**EXERCISE DIRECTIONS**
Repeat only the stretch of lines below that runs from the line with "nb = s // B_QBLK" through the line with "o = lax.map(q_block, q_blk)", unaltered.

++++ RECORDS TO PROCESS

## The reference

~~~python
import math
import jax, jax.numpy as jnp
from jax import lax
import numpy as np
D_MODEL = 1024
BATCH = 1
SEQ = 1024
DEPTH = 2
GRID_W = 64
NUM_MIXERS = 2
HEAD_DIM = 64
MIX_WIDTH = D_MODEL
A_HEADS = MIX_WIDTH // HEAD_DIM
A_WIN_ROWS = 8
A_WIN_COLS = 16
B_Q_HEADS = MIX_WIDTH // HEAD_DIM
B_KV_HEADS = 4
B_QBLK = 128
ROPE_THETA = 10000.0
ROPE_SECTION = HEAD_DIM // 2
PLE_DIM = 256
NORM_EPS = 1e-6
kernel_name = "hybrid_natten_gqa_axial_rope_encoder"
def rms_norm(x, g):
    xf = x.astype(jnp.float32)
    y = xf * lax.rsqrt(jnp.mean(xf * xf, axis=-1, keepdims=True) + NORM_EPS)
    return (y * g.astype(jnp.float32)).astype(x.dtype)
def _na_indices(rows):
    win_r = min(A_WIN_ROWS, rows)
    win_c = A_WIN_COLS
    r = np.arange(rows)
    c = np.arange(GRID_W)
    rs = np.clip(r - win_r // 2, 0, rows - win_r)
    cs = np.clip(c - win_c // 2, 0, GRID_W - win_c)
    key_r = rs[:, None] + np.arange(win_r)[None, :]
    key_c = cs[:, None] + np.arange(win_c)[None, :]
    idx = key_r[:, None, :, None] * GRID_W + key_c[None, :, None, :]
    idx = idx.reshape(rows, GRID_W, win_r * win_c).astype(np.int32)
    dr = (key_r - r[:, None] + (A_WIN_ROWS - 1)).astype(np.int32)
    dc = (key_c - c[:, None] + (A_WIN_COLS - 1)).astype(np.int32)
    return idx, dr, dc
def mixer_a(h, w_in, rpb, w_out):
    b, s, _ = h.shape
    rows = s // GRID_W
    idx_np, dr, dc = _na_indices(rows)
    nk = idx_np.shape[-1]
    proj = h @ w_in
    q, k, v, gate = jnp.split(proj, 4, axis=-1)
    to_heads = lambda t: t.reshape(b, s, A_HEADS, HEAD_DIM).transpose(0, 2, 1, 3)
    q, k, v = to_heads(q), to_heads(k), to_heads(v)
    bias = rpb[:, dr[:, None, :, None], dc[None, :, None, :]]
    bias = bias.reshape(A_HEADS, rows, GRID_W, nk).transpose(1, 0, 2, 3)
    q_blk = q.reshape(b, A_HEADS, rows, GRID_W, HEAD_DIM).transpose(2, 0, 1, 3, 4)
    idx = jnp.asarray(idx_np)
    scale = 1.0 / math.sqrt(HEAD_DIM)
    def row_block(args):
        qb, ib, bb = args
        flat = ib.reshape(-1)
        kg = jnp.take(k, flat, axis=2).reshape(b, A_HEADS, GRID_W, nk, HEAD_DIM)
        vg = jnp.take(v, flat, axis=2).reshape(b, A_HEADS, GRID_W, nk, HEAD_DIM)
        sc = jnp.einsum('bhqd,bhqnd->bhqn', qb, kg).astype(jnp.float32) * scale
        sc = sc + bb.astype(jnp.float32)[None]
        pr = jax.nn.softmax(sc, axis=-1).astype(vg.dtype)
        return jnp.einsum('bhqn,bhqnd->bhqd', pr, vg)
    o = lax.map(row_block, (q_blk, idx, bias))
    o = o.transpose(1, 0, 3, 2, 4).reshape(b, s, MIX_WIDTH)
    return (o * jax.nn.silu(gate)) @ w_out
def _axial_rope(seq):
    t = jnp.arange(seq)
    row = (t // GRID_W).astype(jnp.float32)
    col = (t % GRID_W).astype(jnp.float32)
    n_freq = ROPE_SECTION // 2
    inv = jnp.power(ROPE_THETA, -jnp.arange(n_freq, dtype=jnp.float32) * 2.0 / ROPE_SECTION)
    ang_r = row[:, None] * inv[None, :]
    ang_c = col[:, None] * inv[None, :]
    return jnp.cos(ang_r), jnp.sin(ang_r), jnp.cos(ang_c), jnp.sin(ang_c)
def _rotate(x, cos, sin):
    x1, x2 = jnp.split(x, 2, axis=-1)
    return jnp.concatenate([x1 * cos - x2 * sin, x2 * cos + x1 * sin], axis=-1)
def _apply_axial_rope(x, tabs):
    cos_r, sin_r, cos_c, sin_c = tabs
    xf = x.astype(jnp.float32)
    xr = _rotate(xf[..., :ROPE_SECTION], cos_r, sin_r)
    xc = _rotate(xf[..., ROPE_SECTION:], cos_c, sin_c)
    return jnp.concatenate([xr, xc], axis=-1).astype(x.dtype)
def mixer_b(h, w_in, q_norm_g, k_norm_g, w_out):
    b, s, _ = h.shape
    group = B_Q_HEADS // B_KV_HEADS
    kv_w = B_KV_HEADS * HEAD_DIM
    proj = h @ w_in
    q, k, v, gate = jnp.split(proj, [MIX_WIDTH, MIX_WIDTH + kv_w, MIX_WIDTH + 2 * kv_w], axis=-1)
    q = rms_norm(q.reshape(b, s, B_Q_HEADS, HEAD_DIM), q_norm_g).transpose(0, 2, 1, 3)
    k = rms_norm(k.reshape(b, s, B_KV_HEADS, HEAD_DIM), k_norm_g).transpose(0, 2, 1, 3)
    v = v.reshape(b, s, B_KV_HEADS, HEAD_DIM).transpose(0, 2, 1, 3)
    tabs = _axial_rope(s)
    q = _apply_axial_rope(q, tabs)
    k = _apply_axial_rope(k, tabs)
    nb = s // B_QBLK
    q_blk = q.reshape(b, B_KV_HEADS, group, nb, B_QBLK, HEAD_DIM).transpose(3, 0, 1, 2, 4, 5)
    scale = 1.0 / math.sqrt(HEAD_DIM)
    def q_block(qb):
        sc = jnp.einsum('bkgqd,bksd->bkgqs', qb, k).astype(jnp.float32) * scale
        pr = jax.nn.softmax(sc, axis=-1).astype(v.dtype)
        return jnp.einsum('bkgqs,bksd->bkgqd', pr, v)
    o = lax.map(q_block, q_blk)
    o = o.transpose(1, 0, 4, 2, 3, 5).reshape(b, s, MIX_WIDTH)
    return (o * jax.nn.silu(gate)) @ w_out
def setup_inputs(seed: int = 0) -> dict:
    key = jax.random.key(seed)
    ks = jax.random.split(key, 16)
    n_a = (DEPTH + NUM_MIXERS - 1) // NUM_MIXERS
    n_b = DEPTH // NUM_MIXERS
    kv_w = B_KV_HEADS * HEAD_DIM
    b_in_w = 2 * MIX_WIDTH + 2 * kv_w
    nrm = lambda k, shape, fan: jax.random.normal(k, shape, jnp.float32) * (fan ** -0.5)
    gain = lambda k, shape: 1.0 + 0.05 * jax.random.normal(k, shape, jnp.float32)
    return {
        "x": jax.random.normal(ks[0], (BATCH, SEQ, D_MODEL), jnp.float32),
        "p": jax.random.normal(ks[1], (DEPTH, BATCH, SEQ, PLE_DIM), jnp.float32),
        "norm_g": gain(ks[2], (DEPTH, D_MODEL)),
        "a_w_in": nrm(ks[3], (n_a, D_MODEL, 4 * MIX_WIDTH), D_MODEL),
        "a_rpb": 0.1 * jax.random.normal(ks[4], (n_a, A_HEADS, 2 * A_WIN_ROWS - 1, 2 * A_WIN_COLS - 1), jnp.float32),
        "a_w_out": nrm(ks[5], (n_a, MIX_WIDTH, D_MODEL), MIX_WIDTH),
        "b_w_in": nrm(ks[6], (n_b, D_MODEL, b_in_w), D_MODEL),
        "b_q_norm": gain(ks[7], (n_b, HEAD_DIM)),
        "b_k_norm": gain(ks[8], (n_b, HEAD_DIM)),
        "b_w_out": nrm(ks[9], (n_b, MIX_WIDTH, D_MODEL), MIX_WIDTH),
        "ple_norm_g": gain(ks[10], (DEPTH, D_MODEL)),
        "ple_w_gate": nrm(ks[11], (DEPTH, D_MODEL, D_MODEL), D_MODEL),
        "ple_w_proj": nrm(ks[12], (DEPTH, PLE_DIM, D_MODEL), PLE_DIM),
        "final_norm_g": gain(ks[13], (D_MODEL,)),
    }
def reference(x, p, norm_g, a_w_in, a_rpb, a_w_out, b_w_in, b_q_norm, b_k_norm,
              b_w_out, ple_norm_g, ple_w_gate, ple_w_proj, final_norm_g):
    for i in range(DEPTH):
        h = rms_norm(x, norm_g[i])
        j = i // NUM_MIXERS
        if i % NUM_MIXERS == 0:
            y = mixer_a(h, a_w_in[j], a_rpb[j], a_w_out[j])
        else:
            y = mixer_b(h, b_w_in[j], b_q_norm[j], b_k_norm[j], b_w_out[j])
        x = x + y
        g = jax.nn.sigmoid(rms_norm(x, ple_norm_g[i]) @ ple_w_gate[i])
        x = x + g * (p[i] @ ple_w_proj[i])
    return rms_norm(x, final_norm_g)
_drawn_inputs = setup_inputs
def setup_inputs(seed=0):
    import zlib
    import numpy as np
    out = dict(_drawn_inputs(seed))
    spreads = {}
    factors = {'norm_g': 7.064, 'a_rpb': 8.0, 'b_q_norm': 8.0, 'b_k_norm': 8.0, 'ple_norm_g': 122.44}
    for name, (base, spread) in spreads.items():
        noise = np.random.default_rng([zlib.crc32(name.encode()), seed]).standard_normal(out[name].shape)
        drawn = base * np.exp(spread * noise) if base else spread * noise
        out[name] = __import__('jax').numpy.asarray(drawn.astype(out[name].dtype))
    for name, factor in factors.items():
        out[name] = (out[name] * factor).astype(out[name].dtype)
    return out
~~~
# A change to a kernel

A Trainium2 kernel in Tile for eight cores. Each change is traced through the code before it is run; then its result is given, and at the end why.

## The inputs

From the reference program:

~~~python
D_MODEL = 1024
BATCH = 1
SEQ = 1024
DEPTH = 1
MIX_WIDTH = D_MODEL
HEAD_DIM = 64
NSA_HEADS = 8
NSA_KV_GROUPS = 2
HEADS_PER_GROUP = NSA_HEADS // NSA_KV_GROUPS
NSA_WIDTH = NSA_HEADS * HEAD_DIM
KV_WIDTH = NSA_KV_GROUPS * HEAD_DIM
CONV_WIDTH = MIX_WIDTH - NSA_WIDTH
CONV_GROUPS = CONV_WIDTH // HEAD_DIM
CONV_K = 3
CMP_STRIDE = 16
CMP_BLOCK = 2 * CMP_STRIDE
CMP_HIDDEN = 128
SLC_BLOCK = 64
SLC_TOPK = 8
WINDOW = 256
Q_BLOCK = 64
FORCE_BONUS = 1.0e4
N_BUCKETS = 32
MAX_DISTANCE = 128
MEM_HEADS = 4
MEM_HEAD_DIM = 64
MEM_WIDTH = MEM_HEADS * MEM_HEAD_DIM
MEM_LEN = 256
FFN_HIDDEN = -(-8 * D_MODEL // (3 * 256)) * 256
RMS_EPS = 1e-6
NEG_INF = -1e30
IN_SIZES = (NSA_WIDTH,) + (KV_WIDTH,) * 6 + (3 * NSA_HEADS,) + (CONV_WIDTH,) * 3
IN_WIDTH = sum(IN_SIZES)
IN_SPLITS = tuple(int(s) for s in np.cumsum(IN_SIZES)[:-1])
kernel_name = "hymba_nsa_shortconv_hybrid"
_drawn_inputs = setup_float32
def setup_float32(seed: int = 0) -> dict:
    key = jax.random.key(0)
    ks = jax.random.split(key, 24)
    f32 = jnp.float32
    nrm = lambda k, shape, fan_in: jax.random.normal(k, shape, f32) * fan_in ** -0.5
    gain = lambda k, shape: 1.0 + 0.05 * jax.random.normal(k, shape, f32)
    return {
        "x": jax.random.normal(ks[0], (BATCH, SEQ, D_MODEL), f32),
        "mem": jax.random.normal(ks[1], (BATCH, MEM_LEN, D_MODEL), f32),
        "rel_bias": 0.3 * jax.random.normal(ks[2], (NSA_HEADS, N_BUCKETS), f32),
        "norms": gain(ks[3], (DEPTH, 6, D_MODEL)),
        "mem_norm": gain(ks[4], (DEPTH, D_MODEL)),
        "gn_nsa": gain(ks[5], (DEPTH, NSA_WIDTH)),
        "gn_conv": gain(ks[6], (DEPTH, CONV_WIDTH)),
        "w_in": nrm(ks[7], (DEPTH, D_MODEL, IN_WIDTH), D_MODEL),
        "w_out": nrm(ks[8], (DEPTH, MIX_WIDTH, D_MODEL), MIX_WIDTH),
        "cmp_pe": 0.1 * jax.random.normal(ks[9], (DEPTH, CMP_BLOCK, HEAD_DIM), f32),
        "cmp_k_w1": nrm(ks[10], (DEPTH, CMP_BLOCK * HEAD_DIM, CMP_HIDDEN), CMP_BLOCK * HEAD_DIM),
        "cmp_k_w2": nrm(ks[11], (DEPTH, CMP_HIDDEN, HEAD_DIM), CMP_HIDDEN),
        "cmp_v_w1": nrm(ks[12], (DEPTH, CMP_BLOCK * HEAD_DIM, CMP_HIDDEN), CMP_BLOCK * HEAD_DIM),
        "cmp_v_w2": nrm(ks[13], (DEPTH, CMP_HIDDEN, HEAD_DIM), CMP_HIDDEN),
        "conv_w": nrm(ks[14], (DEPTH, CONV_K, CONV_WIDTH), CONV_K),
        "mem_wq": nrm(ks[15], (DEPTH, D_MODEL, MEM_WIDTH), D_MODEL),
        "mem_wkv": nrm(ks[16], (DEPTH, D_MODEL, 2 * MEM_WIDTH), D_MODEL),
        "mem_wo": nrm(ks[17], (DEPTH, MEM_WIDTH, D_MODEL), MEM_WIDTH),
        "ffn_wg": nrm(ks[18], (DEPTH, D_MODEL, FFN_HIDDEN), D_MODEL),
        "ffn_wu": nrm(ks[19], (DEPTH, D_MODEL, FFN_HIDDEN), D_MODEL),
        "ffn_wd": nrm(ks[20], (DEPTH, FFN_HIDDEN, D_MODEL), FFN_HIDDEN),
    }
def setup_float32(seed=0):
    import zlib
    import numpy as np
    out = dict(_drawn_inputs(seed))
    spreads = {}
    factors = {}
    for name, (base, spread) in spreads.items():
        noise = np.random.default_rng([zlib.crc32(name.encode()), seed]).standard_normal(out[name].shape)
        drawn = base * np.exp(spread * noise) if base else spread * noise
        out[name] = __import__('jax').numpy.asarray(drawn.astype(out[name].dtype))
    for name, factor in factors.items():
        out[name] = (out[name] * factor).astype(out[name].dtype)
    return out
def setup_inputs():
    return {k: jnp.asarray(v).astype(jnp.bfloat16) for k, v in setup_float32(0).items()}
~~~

++++++++

**RESPONSE**
    nb = s // B_QBLK
    q_blk = q.reshape(b, B_KV_HEADS, group, nb, B_QBLK, HEAD_DIM).transpose(3, 0, 1, 2, 4, 5)
    scale = 1.0 / math.sqrt(HEAD_DIM)
    def q_block(qb):
        sc = jnp.einsum('bkgqd,bksd->bkgqs', qb, k).astype(jnp.float32) * scale
        pr = jax.nn.softmax(sc, axis=-1).astype(v.dtype)
        return jnp.einsum('bkgqs,bksd->bkgqd', pr, v)
    o = lax.map(q_block, q_blk)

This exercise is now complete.